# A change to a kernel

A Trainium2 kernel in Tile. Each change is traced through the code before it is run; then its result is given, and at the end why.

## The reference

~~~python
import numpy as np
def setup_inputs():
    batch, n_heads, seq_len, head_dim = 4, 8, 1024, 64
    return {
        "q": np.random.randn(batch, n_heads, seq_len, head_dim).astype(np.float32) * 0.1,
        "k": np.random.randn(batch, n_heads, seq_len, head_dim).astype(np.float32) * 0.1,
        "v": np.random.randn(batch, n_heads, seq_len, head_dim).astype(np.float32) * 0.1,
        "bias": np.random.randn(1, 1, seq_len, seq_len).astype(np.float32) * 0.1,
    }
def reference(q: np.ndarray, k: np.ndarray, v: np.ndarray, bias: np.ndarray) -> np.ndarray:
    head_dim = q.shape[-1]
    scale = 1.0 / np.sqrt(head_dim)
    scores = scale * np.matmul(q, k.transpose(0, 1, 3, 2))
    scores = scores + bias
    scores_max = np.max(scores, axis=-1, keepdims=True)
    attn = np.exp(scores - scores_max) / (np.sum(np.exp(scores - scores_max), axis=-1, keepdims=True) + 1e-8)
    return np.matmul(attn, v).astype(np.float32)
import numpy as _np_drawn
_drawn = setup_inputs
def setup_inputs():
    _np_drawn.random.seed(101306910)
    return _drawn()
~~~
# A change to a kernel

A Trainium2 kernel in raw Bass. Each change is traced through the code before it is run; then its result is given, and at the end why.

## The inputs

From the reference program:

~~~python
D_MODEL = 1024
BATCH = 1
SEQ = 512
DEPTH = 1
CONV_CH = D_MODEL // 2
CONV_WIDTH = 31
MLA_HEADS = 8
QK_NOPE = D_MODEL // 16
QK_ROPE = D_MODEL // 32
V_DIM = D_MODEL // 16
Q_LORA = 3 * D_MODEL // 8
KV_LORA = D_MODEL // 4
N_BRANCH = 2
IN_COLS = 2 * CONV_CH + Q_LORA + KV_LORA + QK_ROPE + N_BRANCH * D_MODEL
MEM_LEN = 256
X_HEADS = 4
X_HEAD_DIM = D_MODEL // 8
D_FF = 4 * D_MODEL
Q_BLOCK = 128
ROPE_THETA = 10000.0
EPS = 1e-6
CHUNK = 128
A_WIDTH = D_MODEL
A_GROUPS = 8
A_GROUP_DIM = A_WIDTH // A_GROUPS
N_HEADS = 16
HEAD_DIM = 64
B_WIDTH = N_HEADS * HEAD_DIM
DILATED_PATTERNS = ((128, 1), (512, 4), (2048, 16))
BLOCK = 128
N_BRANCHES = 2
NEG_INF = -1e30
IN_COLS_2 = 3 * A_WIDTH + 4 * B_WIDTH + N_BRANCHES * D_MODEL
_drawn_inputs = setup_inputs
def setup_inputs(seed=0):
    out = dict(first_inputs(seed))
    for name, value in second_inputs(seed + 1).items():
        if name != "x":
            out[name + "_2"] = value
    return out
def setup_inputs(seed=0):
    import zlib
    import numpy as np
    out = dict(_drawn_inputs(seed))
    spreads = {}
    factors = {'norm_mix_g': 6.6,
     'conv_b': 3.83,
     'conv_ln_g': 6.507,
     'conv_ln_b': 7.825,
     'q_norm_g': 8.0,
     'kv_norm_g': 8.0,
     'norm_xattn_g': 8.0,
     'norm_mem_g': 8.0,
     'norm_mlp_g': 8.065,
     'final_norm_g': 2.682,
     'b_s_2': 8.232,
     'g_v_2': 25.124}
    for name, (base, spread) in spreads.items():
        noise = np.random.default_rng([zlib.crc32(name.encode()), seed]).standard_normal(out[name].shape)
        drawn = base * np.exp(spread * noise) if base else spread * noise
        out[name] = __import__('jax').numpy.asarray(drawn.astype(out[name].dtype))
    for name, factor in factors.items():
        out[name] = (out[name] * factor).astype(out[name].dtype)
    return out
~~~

WHAT YOU SHOULD DO. Lines above that include the string "seed" need to be copied.

WRITTEN ANSWER.
    _np_drawn.random.seed(101306910)
def setup_inputs(seed=0):
    out = dict(first_inputs(seed))
    for name, value in second_inputs(seed + 1).items():
def setup_inputs(seed=0):
    out = dict(_drawn_inputs(seed))
        noise = np.random.default_rng([zlib.crc32(name.encode()), seed]).standard_normal(out[name].shape)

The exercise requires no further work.